EXCERPTED RECORDS section start
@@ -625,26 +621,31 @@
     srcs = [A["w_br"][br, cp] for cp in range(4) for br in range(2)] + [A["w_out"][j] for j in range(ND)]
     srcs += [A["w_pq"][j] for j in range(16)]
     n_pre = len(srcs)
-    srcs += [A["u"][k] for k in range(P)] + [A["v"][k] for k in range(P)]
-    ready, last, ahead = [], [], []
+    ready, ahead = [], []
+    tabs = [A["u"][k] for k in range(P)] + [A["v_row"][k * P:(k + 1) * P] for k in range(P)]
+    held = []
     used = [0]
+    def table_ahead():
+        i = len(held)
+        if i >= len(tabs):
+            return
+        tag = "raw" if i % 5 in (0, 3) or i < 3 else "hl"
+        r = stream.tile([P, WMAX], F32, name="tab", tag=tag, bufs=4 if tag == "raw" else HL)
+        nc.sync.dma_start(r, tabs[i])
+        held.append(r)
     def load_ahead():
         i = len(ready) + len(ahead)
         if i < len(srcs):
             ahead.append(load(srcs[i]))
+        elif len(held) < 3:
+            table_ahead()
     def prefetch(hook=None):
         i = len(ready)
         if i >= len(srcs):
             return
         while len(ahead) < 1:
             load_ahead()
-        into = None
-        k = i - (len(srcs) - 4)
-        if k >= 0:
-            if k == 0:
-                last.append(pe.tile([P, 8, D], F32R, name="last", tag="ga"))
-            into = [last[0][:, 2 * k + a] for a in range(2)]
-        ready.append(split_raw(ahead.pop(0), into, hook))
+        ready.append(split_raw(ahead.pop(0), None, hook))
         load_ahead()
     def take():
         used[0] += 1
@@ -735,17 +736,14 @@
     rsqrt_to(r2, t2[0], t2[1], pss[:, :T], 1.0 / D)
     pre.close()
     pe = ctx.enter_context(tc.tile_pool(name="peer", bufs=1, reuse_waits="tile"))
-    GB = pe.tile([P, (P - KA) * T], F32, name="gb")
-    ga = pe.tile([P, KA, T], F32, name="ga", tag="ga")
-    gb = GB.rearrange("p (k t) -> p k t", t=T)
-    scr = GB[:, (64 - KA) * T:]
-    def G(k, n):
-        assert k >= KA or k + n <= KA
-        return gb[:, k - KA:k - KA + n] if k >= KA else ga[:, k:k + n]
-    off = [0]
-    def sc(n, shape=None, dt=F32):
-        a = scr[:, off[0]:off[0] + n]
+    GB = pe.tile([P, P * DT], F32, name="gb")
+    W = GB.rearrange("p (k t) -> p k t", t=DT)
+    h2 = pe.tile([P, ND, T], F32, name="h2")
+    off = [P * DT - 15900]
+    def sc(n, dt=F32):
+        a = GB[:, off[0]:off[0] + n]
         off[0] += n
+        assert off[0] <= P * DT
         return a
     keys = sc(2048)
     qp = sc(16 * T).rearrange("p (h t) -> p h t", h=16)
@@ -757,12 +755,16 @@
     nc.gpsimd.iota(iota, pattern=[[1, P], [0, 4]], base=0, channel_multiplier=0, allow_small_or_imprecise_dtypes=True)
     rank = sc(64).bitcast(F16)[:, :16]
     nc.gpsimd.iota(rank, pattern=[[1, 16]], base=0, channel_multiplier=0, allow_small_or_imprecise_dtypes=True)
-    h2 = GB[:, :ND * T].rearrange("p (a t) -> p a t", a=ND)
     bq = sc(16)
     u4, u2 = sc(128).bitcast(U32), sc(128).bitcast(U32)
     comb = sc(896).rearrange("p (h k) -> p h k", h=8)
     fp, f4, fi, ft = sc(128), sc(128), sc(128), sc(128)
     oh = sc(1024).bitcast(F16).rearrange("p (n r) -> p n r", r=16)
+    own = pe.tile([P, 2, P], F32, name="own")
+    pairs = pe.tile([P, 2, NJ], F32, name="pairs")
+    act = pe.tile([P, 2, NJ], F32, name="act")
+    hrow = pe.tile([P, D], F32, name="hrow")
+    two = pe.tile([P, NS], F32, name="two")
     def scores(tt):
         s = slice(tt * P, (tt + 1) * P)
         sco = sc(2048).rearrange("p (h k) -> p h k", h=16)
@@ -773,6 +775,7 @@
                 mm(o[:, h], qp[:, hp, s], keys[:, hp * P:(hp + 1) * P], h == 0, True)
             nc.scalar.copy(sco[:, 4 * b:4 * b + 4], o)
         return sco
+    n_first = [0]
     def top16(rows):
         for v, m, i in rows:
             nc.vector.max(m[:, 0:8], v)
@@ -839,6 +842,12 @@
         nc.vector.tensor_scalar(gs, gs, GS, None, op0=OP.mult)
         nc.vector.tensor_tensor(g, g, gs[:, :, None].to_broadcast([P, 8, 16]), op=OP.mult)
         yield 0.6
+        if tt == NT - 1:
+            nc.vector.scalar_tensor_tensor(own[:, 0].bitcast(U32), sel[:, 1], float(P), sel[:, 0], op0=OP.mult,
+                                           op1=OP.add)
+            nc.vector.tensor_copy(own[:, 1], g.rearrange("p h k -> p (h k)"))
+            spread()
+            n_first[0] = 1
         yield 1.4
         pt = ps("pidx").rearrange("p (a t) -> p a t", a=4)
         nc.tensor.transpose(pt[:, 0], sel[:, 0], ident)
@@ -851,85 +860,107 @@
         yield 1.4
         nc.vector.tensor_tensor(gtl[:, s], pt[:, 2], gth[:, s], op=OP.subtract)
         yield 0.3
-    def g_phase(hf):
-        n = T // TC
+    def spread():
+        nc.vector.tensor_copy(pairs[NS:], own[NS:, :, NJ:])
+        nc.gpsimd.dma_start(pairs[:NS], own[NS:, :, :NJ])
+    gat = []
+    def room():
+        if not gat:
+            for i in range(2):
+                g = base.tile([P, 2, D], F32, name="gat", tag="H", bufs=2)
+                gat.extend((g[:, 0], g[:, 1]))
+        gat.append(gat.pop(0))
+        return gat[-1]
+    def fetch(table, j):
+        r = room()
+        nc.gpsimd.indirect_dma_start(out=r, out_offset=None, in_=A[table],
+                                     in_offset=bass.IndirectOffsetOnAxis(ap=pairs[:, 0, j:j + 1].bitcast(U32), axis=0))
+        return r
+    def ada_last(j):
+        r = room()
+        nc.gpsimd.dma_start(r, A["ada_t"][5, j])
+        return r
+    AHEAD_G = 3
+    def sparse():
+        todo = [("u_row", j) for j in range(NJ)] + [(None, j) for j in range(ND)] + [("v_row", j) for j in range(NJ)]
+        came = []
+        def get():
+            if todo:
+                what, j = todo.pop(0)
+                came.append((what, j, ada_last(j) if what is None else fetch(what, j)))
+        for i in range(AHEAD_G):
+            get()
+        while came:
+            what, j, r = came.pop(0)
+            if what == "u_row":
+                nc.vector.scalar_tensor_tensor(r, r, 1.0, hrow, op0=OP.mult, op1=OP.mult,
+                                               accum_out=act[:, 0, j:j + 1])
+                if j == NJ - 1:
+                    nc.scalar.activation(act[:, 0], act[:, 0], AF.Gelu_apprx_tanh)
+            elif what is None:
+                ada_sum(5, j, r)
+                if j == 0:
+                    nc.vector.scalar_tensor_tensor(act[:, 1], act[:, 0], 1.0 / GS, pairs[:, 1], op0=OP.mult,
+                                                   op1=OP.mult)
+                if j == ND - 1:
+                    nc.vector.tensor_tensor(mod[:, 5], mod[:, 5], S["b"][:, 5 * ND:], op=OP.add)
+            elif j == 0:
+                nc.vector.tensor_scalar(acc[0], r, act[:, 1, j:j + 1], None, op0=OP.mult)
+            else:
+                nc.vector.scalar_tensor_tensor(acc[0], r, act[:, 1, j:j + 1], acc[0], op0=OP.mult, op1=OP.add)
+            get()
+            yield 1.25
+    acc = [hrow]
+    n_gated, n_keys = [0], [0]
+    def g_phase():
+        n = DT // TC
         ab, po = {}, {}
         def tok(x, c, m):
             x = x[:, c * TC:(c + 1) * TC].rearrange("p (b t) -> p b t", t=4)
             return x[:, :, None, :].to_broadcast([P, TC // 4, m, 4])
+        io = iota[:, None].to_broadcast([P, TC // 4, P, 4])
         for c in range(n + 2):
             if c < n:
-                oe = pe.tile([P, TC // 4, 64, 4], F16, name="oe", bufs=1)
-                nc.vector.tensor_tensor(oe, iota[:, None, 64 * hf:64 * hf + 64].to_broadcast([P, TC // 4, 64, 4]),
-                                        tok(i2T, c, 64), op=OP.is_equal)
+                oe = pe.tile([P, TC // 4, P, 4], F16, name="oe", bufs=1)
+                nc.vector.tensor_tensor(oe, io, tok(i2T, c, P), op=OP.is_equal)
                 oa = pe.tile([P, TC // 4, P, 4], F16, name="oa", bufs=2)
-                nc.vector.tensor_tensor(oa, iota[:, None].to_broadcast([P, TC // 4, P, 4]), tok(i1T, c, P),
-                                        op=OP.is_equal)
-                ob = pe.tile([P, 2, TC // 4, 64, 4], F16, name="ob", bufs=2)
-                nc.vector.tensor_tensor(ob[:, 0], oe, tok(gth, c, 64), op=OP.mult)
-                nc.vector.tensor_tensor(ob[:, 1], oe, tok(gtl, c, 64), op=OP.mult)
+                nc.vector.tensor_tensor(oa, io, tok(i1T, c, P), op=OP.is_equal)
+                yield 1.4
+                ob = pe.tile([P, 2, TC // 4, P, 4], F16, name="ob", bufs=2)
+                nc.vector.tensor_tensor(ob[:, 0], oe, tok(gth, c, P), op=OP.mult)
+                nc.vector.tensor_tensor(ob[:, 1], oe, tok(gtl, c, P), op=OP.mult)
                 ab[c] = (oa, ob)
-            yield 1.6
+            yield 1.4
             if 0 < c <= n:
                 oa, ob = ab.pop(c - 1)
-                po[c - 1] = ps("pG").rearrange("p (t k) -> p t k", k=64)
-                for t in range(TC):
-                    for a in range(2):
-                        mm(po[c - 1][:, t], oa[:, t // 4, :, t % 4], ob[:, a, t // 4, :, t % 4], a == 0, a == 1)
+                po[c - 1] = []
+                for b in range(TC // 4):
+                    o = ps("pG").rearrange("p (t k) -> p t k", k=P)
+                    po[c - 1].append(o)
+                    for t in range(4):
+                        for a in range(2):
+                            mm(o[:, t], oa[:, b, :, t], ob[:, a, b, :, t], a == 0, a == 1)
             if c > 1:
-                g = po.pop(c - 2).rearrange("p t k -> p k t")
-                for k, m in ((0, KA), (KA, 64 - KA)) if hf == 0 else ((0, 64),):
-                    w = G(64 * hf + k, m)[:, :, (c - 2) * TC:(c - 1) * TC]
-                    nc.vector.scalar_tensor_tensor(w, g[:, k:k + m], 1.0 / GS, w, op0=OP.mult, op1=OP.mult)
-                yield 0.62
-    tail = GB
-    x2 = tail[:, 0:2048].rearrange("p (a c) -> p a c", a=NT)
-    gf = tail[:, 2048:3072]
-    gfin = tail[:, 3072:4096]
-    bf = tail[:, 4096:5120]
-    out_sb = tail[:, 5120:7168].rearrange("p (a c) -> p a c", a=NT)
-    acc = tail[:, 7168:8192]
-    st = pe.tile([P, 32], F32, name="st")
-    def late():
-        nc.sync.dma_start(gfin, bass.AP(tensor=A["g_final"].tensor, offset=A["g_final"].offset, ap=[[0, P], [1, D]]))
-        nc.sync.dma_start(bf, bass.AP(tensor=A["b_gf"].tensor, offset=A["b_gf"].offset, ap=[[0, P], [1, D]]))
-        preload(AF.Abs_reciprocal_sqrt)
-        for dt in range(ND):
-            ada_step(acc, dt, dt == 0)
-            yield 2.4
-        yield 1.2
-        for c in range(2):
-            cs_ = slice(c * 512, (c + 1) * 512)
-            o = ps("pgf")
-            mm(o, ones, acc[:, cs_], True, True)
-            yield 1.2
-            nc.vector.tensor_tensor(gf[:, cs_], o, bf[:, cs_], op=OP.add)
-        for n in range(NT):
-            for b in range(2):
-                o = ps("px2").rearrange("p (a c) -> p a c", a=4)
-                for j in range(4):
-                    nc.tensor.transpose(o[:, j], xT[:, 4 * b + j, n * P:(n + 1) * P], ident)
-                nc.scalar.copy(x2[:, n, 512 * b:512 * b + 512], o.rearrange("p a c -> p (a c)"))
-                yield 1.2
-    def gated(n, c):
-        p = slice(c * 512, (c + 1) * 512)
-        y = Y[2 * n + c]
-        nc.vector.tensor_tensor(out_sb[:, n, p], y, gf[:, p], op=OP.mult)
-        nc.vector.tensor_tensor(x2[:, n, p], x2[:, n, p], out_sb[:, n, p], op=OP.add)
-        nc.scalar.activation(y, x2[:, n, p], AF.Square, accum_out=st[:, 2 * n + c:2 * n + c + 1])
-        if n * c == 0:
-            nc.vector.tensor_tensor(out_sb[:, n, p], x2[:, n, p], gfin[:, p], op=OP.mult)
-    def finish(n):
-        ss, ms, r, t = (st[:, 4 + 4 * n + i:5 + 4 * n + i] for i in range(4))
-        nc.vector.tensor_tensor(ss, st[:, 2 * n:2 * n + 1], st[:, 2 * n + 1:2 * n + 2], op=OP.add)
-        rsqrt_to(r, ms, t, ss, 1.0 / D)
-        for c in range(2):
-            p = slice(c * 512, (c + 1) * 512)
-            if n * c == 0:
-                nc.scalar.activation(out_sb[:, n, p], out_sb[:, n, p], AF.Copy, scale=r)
EXCERPTED RECORDS section end
**WORK INSTRUCTIONS**
Set down, from the entries above, exactly the lines from the one with "cp in range(4)" up to and including the one with "i = len(held)", and no other lines.

**TASK ANSWER**
     srcs = [A["w_br"][br, cp] for cp in range(4) for br in range(2)] + [A["w_out"][j] for j in range(ND)]
     srcs += [A["w_pq"][j] for j in range(16)]
     n_pre = len(srcs)
-    srcs += [A["u"][k] for k in range(P)] + [A["v"][k] for k in range(P)]
-    ready, last, ahead = [], [], []
+    ready, ahead = [], []
+    tabs = [A["u"][k] for k in range(P)] + [A["v_row"][k * P:(k + 1) * P] for k in range(P)]
+    held = []
     used = [0]
+    def table_ahead():
+        i = len(held)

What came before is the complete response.